Data items
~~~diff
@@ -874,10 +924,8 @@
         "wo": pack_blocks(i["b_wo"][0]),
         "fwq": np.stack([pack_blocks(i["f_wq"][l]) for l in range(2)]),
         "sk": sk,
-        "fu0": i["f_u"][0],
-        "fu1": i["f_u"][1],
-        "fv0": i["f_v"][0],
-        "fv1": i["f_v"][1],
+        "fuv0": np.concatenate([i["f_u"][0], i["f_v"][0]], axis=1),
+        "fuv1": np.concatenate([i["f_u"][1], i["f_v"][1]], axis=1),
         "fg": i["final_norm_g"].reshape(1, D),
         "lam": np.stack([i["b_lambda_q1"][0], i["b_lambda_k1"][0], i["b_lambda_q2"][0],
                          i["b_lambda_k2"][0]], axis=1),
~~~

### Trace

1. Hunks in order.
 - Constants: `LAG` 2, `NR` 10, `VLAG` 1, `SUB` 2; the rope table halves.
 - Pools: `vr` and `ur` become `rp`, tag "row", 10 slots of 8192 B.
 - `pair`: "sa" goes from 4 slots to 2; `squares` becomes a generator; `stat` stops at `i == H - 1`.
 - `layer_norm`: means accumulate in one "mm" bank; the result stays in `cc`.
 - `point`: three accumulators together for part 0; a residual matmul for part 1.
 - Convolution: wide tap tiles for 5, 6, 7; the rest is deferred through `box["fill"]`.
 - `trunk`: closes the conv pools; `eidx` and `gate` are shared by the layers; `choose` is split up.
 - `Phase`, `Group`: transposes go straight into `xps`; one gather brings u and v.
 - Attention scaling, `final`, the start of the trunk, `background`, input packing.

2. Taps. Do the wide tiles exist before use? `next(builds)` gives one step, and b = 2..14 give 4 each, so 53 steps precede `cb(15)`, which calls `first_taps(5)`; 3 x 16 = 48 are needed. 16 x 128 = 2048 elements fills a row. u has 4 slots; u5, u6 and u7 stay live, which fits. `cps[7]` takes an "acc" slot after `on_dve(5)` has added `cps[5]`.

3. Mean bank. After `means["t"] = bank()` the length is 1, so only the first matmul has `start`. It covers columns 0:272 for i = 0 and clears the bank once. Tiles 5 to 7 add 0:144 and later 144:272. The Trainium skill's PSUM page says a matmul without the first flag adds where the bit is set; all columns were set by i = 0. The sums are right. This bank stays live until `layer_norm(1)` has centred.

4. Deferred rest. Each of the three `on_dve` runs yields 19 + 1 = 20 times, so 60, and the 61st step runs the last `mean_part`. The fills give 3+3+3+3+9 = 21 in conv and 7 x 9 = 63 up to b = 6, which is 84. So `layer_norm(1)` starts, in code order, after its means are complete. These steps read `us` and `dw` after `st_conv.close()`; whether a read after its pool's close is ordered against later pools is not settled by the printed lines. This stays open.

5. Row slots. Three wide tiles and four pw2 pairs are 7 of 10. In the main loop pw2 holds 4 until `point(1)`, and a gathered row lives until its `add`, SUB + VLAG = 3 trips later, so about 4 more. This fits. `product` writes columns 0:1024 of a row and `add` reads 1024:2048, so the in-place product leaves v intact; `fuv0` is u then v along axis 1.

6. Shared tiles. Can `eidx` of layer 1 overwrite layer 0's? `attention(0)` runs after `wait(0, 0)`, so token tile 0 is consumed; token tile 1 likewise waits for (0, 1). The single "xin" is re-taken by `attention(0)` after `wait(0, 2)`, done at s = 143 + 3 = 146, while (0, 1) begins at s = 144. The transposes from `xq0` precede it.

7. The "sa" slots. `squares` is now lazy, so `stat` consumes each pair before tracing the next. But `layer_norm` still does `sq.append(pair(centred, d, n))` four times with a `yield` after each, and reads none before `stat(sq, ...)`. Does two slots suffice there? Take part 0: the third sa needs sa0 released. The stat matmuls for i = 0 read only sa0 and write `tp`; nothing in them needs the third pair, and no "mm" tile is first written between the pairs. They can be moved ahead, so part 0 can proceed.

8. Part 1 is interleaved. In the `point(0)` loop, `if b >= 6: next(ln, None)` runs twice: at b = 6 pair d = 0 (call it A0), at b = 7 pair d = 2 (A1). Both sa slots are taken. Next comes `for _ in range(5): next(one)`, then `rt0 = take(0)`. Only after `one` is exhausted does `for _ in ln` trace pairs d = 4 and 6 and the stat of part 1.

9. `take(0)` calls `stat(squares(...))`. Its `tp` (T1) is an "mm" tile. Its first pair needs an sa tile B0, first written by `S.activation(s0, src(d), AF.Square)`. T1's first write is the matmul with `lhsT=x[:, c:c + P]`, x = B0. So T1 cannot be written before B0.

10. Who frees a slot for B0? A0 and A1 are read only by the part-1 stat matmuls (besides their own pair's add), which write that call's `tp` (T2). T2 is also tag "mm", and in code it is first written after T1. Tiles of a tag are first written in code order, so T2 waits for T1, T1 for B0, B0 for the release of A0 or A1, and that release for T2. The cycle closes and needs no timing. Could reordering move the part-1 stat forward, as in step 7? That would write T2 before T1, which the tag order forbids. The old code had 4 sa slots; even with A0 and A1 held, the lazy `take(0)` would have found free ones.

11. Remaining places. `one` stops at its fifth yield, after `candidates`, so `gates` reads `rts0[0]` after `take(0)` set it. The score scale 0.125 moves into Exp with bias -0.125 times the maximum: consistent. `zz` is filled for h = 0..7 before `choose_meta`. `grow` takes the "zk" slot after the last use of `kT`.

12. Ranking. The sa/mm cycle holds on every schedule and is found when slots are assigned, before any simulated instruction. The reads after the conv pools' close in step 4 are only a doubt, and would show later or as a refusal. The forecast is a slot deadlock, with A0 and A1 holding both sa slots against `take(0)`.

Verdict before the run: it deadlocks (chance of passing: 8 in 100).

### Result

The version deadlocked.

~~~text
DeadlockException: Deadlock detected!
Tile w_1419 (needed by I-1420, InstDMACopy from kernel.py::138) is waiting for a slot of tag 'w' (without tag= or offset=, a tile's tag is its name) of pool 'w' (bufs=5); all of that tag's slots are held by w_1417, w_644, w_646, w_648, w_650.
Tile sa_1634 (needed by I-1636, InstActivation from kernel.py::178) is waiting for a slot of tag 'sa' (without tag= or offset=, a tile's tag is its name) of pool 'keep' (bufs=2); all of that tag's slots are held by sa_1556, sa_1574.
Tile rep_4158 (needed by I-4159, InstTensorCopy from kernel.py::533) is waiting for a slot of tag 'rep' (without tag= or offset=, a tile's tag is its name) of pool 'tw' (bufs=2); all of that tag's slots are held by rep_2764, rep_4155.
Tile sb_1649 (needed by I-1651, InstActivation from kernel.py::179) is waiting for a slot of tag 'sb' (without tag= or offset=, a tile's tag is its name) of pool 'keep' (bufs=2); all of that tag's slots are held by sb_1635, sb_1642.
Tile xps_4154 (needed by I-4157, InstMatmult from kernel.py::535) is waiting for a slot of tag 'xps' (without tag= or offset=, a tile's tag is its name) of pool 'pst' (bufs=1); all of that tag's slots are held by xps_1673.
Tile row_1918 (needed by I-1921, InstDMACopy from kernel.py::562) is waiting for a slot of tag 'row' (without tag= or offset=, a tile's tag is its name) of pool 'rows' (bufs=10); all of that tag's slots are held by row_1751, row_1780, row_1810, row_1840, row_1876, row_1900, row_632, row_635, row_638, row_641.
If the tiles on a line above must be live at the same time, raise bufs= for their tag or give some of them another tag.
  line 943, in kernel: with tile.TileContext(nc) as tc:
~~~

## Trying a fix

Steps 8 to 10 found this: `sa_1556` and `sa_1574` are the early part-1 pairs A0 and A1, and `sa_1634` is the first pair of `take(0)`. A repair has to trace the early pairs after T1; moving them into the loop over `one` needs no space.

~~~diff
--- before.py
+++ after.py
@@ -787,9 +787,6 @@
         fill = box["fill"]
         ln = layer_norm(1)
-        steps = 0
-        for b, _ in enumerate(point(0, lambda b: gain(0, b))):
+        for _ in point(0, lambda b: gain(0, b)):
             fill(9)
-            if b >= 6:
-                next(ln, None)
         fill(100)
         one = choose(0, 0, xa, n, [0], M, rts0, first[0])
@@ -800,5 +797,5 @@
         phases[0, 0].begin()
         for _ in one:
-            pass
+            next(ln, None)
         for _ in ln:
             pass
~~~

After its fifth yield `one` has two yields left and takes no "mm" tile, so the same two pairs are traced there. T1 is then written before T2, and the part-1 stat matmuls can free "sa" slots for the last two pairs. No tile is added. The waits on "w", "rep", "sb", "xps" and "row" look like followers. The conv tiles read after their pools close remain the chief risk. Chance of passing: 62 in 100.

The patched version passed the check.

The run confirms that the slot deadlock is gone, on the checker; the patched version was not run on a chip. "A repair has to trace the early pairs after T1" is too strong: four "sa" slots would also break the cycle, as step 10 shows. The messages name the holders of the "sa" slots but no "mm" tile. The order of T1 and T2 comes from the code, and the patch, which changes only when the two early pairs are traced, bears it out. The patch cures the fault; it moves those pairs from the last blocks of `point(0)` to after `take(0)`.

▶ _Task goal_
Copy exactly the stretch of data above from the line with "2. Taps. Do" through the line with "6. Shared tiles.", and omit all other lines.

▶ _Result_
2. Taps. Do the wide tiles exist before use? `next(builds)` gives one step, and b = 2..14 give 4 each, so 53 steps precede `cb(15)`, which calls `first_taps(5)`; 3 x 16 = 48 are needed. 16 x 128 = 2048 elements fills a row. u has 4 slots; u5, u6 and u7 stay live, which fits. `cps[7]` takes an "acc" slot after `on_dve(5)` has added `cps[5]`.

3. Mean bank. After `means["t"] = bank()` the length is 1, so only the first matmul has `start`. It covers columns 0:272 for i = 0 and clears the bank once. Tiles 5 to 7 add 0:144 and later 144:272. The Trainium skill's PSUM page says a matmul without the first flag adds where the bit is set; all columns were set by i = 0. The sums are right. This bank stays live until `layer_norm(1)` has centred.

4. Deferred rest. Each of the three `on_dve` runs yields 19 + 1 = 20 times, so 60, and the 61st step runs the last `mean_part`. The fills give 3+3+3+3+9 = 21 in conv and 7 x 9 = 63 up to b = 6, which is 84. So `layer_norm(1)` starts, in code order, after its means are complete. These steps read `us` and `dw` after `st_conv.close()`; whether a read after its pool's close is ordered against later pools is not settled by the printed lines. This stays open.

5. Row slots. Three wide tiles and four pw2 pairs are 7 of 10. In the main loop pw2 holds 4 until `point(1)`, and a gathered row lives until its `add`, SUB + VLAG = 3 trips later, so about 4 more. This fits. `product` writes columns 0:1024 of a row and `add` reads 1024:2048, so the in-place product leaves v intact; `fuv0` is u then v along axis 1.

6. Shared tiles. Can `eidx` of layer 1 overwrite layer 0's? `attention(0)` runs after `wait(0, 0)`, so token tile 0 is consumed; token tile 1 likewise waits for (0, 1). The single "xin" is re-taken by `attention(0)` after `wait(0, 2)`, done at s = 143 + 3 = 146, while (0, 1) begins at s = 144. The transposes from `xq0` precede it.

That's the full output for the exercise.